(EXERCISE MATERIAL begins)

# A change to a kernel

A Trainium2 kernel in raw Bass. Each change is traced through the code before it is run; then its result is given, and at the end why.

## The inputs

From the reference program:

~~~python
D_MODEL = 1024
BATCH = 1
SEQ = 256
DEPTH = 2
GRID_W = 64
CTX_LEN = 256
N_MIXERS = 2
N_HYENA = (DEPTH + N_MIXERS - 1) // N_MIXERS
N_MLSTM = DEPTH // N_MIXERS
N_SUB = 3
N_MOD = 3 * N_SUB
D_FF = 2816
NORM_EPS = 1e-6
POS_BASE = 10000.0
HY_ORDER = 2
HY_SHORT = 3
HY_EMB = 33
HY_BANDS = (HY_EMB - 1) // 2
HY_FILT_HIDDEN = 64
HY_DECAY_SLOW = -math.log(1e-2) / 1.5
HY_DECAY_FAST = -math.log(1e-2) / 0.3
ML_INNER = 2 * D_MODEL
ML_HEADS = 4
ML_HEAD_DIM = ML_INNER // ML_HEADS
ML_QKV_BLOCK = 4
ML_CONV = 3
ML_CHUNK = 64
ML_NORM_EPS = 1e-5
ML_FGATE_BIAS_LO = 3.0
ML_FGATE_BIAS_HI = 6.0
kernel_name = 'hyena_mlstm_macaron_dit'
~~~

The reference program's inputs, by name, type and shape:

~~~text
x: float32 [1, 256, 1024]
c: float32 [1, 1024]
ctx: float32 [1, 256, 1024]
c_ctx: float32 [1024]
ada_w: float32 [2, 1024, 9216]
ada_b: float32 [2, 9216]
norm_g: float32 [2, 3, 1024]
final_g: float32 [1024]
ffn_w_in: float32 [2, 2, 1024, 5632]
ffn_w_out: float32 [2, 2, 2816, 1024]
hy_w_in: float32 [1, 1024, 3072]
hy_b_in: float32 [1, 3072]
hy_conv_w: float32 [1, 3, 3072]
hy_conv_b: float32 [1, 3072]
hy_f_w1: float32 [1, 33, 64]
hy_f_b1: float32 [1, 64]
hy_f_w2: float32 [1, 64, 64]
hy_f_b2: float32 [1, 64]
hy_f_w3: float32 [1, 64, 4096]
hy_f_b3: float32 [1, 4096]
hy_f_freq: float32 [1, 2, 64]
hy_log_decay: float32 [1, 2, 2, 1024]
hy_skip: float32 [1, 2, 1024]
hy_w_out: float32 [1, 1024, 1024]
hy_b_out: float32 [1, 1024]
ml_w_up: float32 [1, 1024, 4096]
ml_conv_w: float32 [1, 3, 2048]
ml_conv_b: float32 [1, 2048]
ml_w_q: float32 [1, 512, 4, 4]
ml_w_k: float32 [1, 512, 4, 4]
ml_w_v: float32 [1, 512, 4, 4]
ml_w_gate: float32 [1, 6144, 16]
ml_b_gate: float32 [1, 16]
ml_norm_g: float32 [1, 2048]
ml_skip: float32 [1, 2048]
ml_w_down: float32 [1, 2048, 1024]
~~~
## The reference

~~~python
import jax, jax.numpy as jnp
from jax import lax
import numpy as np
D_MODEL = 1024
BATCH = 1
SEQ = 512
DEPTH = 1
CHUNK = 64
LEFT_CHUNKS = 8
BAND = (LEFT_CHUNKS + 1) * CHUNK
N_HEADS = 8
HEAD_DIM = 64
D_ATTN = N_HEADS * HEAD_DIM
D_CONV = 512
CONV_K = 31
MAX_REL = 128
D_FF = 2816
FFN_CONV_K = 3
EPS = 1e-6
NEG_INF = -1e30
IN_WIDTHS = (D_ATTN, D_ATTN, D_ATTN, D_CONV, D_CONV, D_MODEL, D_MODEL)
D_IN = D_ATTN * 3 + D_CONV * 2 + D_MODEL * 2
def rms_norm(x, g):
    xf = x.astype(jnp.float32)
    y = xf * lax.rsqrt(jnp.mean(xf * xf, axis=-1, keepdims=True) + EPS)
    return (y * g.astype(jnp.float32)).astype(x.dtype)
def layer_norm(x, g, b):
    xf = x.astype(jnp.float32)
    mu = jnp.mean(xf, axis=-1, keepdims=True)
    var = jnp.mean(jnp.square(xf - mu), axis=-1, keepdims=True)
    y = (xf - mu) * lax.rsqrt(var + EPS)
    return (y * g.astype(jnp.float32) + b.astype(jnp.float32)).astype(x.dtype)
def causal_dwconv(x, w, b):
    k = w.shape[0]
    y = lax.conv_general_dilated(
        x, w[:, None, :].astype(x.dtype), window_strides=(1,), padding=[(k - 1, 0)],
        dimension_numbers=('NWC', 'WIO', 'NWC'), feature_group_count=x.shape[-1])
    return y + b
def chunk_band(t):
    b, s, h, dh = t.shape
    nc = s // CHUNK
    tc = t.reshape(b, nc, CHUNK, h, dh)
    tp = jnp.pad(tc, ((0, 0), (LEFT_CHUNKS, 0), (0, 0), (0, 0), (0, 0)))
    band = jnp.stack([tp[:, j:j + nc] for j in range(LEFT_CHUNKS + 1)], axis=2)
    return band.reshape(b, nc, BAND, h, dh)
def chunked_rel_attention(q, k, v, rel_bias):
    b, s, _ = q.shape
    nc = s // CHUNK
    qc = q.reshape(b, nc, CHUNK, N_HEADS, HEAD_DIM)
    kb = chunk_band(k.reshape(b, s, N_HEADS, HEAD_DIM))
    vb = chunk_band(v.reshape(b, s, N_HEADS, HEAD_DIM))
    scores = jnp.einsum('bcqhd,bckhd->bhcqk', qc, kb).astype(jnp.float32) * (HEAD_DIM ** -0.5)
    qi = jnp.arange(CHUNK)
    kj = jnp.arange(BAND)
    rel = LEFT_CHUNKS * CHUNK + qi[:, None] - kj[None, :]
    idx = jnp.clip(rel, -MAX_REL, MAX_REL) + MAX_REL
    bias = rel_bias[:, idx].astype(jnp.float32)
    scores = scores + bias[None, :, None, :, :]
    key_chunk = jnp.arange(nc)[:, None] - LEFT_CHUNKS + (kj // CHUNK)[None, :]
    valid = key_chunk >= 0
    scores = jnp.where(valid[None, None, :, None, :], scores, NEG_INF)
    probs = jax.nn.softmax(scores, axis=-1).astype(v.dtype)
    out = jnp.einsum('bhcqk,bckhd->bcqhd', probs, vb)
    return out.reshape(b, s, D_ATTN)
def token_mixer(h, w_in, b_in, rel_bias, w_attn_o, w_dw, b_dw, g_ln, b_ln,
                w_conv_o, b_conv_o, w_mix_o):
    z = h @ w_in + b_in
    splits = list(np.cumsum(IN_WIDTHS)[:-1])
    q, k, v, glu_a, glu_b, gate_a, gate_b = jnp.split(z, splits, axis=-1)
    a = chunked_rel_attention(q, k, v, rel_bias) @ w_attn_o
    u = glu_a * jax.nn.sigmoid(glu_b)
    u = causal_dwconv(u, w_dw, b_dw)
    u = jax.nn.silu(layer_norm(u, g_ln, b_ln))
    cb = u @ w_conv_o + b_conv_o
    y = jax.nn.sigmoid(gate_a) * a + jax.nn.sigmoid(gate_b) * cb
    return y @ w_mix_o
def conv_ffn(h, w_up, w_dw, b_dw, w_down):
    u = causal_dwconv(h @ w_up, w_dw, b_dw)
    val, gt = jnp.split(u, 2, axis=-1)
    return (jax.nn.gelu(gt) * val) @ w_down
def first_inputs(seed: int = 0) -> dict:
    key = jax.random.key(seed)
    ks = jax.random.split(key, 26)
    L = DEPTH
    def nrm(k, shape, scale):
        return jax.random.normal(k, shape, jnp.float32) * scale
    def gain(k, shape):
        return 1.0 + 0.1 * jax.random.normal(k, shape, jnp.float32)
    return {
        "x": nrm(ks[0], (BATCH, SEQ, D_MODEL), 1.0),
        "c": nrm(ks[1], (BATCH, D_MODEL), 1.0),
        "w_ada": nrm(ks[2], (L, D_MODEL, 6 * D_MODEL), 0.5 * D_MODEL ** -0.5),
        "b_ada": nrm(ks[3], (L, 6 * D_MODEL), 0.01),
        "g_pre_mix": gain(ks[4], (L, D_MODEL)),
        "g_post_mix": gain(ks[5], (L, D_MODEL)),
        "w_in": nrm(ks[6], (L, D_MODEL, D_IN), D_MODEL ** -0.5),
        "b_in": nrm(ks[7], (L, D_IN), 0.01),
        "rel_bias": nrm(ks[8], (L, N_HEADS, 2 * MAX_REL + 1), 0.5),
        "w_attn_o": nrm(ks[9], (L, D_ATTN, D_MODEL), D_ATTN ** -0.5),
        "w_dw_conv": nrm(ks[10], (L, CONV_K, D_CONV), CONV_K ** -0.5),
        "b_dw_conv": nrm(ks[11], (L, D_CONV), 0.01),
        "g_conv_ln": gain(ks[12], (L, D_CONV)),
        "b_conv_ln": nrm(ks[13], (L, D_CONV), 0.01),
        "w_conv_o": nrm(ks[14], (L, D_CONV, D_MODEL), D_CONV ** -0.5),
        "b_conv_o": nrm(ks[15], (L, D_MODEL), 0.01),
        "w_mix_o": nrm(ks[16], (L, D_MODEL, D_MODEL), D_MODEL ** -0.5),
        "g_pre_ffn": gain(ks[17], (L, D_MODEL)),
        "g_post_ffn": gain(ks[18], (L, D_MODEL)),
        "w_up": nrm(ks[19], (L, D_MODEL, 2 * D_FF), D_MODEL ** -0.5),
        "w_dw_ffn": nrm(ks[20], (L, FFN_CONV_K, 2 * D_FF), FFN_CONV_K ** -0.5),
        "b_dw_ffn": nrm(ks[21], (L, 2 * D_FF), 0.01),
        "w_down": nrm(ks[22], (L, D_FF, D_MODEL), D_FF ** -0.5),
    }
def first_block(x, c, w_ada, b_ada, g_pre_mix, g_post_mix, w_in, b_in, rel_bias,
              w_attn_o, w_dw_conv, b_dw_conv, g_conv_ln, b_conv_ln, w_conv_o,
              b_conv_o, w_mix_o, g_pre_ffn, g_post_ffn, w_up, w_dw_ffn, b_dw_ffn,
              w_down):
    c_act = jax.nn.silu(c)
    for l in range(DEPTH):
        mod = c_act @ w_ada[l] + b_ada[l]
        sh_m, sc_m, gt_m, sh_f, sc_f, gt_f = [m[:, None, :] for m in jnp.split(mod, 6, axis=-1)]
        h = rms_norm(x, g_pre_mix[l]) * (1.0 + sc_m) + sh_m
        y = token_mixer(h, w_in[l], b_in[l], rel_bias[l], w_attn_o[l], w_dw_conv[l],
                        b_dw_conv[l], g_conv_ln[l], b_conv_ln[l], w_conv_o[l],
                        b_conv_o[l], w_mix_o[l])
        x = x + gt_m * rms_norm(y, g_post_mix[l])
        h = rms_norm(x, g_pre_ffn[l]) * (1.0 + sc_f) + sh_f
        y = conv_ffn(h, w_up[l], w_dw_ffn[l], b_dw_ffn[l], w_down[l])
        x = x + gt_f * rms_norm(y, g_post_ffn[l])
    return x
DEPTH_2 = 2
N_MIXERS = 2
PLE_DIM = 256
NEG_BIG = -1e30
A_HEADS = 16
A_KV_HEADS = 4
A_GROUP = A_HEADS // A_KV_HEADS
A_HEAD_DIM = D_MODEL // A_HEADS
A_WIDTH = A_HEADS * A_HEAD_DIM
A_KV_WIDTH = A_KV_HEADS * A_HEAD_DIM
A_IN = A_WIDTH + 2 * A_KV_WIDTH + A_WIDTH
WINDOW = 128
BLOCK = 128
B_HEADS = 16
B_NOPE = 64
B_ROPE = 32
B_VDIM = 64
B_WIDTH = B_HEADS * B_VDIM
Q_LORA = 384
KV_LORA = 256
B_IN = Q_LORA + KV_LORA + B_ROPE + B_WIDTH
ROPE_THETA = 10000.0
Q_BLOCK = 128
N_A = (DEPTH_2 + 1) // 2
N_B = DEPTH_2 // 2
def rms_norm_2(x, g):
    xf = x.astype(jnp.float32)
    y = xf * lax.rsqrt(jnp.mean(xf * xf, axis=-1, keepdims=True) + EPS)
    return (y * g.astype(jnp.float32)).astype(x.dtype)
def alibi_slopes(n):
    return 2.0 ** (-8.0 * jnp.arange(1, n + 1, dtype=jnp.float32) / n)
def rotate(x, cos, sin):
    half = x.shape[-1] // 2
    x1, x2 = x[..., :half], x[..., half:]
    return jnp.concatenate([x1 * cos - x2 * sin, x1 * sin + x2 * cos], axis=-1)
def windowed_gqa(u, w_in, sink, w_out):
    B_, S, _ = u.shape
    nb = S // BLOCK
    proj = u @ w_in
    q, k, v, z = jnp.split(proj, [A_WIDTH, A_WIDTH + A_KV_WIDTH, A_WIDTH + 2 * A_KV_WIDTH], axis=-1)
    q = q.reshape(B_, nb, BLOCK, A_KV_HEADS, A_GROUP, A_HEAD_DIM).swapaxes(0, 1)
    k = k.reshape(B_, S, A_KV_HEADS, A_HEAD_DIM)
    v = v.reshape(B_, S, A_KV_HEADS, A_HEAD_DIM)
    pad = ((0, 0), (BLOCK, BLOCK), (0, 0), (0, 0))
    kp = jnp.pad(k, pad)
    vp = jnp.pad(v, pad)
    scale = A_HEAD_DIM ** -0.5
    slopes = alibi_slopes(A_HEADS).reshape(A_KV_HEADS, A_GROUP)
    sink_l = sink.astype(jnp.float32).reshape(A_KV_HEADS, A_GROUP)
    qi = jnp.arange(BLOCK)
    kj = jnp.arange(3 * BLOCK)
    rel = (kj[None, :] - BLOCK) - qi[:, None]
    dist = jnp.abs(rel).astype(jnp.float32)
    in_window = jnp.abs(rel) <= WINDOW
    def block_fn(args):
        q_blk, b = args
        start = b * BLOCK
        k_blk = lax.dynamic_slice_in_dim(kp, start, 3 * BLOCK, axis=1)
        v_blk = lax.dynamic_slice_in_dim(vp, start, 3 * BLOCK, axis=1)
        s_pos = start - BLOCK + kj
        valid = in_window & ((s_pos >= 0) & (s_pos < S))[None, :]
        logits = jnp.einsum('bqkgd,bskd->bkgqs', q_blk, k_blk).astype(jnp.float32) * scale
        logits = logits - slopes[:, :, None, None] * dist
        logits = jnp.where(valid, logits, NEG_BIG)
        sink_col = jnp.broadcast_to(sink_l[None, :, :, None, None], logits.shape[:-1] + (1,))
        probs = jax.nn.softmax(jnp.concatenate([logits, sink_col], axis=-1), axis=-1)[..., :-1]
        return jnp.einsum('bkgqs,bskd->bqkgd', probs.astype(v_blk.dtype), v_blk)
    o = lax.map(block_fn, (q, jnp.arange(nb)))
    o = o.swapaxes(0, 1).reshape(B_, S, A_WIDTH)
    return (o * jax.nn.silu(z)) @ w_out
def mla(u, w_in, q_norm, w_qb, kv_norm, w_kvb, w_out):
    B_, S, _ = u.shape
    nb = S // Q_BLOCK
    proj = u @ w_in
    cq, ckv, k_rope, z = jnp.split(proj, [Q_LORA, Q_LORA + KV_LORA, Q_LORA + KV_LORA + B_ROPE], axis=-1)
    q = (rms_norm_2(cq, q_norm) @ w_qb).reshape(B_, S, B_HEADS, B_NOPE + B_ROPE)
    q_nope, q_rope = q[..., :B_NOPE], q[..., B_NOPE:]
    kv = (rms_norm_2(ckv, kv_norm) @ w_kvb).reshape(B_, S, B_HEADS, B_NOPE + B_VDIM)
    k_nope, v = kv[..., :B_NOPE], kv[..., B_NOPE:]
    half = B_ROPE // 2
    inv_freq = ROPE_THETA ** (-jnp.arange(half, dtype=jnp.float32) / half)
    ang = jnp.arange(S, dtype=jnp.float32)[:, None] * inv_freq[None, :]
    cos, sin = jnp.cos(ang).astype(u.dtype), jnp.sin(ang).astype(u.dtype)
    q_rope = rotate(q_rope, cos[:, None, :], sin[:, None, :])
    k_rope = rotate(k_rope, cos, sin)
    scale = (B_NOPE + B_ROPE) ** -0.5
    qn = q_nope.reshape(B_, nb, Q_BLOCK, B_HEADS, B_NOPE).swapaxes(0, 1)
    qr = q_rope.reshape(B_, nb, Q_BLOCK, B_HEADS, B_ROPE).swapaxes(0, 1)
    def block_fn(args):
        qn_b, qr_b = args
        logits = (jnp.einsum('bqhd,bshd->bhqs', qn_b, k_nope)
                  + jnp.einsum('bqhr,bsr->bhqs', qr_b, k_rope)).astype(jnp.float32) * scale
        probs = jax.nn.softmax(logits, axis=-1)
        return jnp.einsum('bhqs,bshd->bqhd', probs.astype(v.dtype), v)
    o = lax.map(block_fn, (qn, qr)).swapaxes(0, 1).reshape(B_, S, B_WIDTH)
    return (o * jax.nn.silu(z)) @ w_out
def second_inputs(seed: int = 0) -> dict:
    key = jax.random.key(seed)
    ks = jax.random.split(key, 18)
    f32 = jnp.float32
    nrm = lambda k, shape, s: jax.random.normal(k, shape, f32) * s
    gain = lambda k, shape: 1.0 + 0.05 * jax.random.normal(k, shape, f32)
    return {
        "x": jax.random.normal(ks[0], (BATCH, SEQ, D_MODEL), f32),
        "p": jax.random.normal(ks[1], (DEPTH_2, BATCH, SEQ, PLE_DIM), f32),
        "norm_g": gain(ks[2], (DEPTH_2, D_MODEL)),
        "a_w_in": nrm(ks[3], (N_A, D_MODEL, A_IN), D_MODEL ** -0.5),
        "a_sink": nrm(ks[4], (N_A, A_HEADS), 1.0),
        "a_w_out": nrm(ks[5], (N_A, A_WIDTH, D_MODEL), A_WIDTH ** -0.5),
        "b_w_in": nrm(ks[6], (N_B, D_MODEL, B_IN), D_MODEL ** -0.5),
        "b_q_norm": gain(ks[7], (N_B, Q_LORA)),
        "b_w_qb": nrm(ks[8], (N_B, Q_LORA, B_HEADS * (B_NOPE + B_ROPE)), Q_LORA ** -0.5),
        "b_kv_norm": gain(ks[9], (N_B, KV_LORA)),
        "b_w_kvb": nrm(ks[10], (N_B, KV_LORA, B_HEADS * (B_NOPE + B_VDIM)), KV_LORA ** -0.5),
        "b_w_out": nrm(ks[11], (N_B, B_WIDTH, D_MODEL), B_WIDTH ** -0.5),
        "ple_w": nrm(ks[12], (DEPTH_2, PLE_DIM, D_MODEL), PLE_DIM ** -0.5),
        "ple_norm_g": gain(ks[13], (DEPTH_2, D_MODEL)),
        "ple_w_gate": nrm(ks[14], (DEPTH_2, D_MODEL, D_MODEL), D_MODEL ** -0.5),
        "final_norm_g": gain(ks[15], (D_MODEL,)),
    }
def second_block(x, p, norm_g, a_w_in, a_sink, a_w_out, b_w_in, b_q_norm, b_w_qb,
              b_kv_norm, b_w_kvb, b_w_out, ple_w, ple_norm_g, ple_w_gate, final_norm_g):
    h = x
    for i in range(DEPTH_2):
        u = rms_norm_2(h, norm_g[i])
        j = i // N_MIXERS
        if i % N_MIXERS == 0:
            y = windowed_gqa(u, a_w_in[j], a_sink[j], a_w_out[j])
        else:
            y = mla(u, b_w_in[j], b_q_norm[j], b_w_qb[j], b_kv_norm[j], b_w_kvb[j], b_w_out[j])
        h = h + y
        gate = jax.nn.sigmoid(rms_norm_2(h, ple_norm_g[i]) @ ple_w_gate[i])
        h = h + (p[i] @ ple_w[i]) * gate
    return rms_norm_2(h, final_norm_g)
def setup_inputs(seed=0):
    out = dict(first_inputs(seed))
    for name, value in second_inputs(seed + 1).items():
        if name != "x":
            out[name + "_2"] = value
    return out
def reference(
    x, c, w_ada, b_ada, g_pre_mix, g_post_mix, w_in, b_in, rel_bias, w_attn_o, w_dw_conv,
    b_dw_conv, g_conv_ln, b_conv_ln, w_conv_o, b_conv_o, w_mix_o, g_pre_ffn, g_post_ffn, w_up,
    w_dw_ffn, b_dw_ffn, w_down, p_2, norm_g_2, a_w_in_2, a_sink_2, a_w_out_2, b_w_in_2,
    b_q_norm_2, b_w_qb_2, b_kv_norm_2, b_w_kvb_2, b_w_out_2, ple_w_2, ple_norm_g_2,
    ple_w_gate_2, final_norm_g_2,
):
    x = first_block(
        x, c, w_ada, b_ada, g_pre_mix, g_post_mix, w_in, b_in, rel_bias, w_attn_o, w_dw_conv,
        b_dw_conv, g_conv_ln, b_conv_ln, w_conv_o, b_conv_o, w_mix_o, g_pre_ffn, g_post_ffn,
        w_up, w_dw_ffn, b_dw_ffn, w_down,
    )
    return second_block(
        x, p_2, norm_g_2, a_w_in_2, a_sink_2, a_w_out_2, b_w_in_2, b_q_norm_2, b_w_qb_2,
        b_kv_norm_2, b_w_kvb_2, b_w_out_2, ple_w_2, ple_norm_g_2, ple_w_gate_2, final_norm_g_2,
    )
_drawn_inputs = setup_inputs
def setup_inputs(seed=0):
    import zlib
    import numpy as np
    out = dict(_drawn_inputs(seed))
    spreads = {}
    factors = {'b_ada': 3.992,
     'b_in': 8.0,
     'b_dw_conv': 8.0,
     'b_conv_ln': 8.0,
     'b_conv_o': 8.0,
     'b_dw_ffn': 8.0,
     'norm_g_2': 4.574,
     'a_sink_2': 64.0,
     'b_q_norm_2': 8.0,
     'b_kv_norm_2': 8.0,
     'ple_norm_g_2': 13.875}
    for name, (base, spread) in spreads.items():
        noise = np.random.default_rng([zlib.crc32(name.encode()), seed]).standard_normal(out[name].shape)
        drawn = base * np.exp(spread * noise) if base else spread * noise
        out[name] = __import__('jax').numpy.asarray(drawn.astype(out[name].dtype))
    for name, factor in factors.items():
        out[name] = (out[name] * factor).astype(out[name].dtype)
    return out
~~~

(EXERCISE MATERIAL ends)

REQUIRED WORK: Transcribe exactly, and only, the lines from the opening line of the records through the line containing "FFN_CONV_K = 3".

ANSWER BELOW:
# A change to a kernel

A Trainium2 kernel in raw Bass. Each change is traced through the code before it is run; then its result is given, and at the end why.

## The inputs

From the reference program:

~~~python
D_MODEL = 1024
BATCH = 1
SEQ = 256
DEPTH = 2
GRID_W = 64
CTX_LEN = 256
N_MIXERS = 2
N_HYENA = (DEPTH + N_MIXERS - 1) // N_MIXERS
N_MLSTM = DEPTH // N_MIXERS
N_SUB = 3
N_MOD = 3 * N_SUB
D_FF = 2816
NORM_EPS = 1e-6
POS_BASE = 10000.0
HY_ORDER = 2
HY_SHORT = 3
HY_EMB = 33
HY_BANDS = (HY_EMB - 1) // 2
HY_FILT_HIDDEN = 64
HY_DECAY_SLOW = -math.log(1e-2) / 1.5
HY_DECAY_FAST = -math.log(1e-2) / 0.3
ML_INNER = 2 * D_MODEL
ML_HEADS = 4
ML_HEAD_DIM = ML_INNER // ML_HEADS
ML_QKV_BLOCK = 4
ML_CONV = 3
ML_CHUNK = 64
ML_NORM_EPS = 1e-5
ML_FGATE_BIAS_LO = 3.0
ML_FGATE_BIAS_HI = 6.0
kernel_name = 'hyena_mlstm_macaron_dit'
~~~

The reference program's inputs, by name, type and shape:

~~~text
x: float32 [1, 256, 1024]
c: float32 [1, 1024]
ctx: float32 [1, 256, 1024]
c_ctx: float32 [1024]
ada_w: float32 [2, 1024, 9216]
ada_b: float32 [2, 9216]
norm_g: float32 [2, 3, 1024]
final_g: float32 [1024]
ffn_w_in: float32 [2, 2, 1024, 5632]
ffn_w_out: float32 [2, 2, 2816, 1024]
hy_w_in: float32 [1, 1024, 3072]
hy_b_in: float32 [1, 3072]
hy_conv_w: float32 [1, 3, 3072]
hy_conv_b: float32 [1, 3072]
hy_f_w1: float32 [1, 33, 64]
hy_f_b1: float32 [1, 64]
hy_f_w2: float32 [1, 64, 64]
hy_f_b2: float32 [1, 64]
hy_f_w3: float32 [1, 64, 4096]
hy_f_b3: float32 [1, 4096]
hy_f_freq: float32 [1, 2, 64]
hy_log_decay: float32 [1, 2, 2, 1024]
hy_skip: float32 [1, 2, 1024]
hy_w_out: float32 [1, 1024, 1024]
hy_b_out: float32 [1, 1024]
ml_w_up: float32 [1, 1024, 4096]
ml_conv_w: float32 [1, 3, 2048]
ml_conv_b: float32 [1, 2048]
ml_w_q: float32 [1, 512, 4, 4]
ml_w_k: float32 [1, 512, 4, 4]
ml_w_v: float32 [1, 512, 4, 4]
ml_w_gate: float32 [1, 6144, 16]
ml_b_gate: float32 [1, 16]
ml_norm_g: float32 [1, 2048]
ml_skip: float32 [1, 2048]
ml_w_down: float32 [1, 2048, 1024]
~~~
## The reference

~~~python
import jax, jax.numpy as jnp
from jax import lax
import numpy as np
D_MODEL = 1024
BATCH = 1
SEQ = 512
DEPTH = 1
CHUNK = 64
LEFT_CHUNKS = 8
BAND = (LEFT_CHUNKS + 1) * CHUNK
N_HEADS = 8
HEAD_DIM = 64
D_ATTN = N_HEADS * HEAD_DIM
D_CONV = 512
CONV_K = 31
MAX_REL = 128
D_FF = 2816
FFN_CONV_K = 3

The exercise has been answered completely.